» BRIEF: The material below holds a span beginning at the line with "writes 256 columns" and ending at the line with "18. Later users.". Quote that span exactly, both ends included, and only that span.

--------------------------------------------------

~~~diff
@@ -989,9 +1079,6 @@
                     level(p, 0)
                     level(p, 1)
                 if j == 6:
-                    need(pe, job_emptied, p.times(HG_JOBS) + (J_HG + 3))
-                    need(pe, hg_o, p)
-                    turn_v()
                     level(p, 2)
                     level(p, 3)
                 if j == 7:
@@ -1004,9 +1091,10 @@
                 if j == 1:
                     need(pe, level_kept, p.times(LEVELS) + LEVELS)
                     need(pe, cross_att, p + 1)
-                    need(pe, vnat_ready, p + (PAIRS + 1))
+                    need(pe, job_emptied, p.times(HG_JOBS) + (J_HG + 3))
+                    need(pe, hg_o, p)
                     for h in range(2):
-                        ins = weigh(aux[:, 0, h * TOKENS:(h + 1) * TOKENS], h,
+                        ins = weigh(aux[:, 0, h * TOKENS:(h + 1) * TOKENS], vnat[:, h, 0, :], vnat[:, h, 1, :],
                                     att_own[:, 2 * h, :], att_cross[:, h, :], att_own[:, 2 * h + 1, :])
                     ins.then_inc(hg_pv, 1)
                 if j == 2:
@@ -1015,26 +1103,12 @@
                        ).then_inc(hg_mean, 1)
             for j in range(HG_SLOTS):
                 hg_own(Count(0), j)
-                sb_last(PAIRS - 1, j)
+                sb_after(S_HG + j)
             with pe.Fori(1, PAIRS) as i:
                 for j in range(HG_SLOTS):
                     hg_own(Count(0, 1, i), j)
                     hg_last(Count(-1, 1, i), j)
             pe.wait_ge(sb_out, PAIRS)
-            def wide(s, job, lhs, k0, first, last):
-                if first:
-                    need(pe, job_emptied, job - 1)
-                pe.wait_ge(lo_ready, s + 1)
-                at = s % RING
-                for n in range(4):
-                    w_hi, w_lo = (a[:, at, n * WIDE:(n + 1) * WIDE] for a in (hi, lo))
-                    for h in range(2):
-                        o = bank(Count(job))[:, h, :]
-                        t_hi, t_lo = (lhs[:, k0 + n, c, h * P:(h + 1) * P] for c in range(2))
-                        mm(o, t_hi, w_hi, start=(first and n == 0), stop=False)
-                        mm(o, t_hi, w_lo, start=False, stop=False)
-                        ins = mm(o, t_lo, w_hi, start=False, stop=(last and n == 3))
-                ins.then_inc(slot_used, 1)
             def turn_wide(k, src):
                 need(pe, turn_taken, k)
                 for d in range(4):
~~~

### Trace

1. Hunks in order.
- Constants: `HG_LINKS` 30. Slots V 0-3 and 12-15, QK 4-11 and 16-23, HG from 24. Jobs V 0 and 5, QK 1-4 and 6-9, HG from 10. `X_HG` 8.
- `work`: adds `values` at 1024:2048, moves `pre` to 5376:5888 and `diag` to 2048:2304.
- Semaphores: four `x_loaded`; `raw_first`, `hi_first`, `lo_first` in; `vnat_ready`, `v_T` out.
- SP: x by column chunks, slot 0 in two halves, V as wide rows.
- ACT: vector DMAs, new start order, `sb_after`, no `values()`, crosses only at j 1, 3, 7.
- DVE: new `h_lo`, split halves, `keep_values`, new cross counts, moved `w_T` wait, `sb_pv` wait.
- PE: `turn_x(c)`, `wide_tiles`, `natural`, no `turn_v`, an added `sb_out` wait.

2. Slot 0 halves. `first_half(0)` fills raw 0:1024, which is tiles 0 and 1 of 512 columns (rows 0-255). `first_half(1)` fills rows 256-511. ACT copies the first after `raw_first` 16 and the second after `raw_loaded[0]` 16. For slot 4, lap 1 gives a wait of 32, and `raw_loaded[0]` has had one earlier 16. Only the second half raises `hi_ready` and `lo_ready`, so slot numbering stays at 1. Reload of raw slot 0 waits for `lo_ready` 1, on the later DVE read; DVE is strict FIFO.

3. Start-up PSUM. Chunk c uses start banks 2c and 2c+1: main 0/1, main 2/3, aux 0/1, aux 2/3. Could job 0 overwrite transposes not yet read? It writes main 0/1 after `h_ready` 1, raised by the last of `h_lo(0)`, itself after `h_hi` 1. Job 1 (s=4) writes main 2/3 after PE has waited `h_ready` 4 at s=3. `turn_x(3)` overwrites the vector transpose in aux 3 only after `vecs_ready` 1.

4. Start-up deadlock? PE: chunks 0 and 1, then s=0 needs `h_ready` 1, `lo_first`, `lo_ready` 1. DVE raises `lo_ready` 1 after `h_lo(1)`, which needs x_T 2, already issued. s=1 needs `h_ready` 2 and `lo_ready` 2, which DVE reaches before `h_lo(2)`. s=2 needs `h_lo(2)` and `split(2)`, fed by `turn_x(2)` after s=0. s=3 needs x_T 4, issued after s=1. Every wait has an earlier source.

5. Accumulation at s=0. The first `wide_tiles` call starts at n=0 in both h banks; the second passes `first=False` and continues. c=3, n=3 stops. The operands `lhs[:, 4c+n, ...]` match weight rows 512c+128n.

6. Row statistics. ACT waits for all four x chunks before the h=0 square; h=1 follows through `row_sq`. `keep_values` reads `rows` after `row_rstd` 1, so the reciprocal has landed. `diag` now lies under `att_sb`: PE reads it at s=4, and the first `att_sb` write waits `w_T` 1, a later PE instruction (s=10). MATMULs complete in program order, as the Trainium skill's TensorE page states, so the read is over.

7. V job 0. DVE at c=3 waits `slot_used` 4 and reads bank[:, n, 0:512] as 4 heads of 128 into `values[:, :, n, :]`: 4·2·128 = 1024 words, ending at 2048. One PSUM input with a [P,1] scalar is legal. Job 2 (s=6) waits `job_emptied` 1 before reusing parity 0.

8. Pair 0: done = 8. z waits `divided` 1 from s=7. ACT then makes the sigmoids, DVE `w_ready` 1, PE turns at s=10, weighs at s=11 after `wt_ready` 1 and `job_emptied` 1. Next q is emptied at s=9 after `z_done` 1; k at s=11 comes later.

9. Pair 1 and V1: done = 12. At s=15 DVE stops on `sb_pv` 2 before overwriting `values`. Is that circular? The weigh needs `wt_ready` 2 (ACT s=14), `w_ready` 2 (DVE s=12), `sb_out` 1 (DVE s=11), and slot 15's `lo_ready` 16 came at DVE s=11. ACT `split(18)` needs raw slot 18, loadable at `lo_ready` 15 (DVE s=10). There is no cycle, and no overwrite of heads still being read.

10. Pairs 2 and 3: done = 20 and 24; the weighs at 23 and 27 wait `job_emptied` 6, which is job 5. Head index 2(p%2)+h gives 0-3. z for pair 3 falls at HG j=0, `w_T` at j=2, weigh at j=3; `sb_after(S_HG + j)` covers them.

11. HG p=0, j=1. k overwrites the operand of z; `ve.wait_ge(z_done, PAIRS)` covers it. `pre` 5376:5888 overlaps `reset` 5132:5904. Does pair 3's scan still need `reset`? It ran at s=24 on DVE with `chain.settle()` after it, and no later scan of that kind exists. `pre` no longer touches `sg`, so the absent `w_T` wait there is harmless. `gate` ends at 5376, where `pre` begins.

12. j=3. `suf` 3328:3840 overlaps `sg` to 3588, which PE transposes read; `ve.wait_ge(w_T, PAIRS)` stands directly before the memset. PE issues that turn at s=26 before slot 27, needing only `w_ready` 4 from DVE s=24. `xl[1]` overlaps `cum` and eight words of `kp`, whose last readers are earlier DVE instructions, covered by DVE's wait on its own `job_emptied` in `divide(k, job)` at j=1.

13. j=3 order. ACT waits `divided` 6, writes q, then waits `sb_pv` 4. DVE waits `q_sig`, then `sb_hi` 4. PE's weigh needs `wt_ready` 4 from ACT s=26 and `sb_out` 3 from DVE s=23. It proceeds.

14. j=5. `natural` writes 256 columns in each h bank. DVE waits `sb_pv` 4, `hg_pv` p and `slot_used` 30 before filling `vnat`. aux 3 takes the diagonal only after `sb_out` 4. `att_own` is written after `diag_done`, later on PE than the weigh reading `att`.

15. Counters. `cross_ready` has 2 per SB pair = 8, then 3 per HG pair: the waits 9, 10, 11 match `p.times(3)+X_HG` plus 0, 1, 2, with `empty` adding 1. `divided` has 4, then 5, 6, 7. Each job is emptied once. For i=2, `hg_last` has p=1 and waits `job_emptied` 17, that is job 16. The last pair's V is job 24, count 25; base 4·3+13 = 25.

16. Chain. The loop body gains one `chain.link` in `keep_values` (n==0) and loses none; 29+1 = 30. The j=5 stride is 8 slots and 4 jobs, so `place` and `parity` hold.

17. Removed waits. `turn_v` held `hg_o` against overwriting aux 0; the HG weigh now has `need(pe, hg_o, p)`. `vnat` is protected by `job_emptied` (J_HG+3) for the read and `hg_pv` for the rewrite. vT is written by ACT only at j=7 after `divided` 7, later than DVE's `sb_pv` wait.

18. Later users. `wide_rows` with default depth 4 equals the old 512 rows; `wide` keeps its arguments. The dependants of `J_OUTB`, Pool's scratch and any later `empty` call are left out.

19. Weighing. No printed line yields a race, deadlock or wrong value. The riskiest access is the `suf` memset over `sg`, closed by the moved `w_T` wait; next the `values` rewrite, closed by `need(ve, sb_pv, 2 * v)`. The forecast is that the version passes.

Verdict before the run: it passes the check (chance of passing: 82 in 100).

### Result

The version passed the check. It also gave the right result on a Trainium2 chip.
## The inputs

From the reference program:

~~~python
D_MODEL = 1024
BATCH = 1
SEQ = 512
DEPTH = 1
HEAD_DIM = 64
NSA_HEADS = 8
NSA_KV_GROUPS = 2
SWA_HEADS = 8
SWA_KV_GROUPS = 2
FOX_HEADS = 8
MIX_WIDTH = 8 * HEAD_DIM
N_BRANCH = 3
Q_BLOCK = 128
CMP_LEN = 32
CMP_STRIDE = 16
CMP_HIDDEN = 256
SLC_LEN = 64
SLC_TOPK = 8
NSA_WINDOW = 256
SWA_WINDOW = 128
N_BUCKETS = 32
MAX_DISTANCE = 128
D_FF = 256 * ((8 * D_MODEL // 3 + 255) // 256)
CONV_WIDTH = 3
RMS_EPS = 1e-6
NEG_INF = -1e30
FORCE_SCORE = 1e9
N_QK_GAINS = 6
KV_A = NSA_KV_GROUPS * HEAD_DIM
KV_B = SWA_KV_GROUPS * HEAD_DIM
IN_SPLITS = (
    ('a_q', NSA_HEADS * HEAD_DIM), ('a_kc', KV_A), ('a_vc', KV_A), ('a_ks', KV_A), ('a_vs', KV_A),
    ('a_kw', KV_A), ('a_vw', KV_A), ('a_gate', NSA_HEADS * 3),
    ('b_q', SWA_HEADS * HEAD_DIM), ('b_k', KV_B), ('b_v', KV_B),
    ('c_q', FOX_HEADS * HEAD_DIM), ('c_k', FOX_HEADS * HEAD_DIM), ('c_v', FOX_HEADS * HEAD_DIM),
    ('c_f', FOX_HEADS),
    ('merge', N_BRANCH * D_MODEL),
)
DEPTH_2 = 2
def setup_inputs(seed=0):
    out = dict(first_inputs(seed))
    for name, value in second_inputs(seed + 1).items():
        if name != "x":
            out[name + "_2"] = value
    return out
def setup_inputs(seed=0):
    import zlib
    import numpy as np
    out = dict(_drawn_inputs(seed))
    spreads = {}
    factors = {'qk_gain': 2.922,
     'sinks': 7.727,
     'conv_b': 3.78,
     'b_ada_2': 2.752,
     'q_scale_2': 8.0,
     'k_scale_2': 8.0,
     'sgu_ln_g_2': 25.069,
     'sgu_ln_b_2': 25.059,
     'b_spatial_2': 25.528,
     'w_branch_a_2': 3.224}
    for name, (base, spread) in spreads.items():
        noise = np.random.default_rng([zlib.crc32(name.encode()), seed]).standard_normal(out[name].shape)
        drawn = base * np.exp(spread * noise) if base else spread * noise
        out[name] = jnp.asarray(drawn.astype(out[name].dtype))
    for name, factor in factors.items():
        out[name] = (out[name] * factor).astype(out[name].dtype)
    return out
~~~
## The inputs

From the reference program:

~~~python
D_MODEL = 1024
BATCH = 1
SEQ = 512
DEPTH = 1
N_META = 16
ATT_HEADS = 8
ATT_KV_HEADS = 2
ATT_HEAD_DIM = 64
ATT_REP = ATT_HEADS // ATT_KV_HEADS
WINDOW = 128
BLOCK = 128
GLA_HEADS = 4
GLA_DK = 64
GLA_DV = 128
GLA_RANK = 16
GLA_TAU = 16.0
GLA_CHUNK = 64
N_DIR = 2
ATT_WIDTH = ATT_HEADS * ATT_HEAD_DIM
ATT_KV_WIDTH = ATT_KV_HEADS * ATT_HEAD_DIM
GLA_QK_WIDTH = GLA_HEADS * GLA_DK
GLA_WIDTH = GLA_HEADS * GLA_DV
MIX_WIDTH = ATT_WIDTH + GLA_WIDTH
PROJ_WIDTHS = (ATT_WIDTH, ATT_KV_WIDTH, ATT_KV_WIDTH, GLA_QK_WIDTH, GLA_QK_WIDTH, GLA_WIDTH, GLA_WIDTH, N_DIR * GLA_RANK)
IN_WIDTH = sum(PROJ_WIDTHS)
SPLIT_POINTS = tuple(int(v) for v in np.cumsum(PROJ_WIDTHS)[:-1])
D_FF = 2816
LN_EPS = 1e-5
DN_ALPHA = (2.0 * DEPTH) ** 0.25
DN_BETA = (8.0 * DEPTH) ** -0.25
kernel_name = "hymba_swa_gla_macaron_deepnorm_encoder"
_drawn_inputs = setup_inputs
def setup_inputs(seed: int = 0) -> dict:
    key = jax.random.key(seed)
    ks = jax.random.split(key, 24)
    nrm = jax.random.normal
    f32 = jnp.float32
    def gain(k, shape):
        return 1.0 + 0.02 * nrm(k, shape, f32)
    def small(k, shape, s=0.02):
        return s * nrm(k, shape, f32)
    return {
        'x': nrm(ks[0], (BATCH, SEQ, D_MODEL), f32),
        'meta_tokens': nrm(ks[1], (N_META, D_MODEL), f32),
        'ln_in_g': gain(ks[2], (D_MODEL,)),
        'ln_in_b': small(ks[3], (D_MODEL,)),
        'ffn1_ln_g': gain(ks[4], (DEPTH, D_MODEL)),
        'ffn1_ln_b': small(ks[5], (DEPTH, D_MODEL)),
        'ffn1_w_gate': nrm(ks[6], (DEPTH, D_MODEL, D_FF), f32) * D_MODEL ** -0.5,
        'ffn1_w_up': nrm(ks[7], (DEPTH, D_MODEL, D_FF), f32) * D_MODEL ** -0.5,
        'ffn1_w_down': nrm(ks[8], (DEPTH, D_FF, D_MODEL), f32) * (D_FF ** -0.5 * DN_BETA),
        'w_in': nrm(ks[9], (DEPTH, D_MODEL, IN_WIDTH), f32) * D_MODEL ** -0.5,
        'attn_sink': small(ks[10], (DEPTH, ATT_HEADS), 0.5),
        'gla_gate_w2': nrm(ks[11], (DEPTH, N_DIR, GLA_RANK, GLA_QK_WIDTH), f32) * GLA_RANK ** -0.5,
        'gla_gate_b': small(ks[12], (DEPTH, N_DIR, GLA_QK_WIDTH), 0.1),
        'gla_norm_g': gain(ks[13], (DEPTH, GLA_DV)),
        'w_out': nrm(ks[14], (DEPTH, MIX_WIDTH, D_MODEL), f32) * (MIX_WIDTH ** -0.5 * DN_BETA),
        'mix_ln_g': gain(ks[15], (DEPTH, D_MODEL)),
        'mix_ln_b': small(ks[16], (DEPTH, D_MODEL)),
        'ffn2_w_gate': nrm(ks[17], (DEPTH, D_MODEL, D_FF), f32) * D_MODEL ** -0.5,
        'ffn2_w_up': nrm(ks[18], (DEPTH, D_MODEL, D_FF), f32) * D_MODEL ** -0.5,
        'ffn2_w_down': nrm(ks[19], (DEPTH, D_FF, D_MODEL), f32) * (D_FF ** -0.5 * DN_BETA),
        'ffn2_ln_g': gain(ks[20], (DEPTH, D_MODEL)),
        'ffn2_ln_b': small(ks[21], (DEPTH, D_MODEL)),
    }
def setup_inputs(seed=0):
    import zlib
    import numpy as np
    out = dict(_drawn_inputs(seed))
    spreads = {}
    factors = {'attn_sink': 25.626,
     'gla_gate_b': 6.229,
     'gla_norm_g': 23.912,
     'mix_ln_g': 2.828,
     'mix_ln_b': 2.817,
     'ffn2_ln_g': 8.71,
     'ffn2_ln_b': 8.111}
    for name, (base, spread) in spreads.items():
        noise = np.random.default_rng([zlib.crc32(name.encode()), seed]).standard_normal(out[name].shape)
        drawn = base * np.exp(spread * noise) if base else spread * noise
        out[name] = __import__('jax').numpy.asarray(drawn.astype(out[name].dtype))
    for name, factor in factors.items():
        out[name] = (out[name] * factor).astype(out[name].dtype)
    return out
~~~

--------------------------------------------------

» TASK ANSWER:
14. j=5. `natural` writes 256 columns in each h bank. DVE waits `sb_pv` 4, `hg_pv` p and `slot_used` 30 before filling `vnat`. aux 3 takes the diagonal only after `sb_out` 4. `att_own` is written after `diag_done`, later on PE than the weigh reading `att`.

15. Counters. `cross_ready` has 2 per SB pair = 8, then 3 per HG pair: the waits 9, 10, 11 match `p.times(3)+X_HG` plus 0, 1, 2, with `empty` adding 1. `divided` has 4, then 5, 6, 7. Each job is emptied once. For i=2, `hg_last` has p=1 and waits `job_emptied` 17, that is job 16. The last pair's V is job 24, count 25; base 4·3+13 = 25.

16. Chain. The loop body gains one `chain.link` in `keep_values` (n==0) and loses none; 29+1 = 30. The j=5 stride is 8 slots and 4 jobs, so `place` and `parity` hold.

17. Removed waits. `turn_v` held `hg_o` against overwriting aux 0; the HG weigh now has `need(pe, hg_o, p)`. `vnat` is protected by `job_emptied` (J_HG+3) for the read and `hg_pv` for the rewrite. vT is written by ACT only at j=7 after `divided` 7, later than DVE's `sb_pv` wait.

18. Later users. `wide_rows` with default depth 4 equals the old 512 rows; `wide` keeps its arguments. The dependants of `J_OUTB`, Pool's scratch and any later `empty` call are left out.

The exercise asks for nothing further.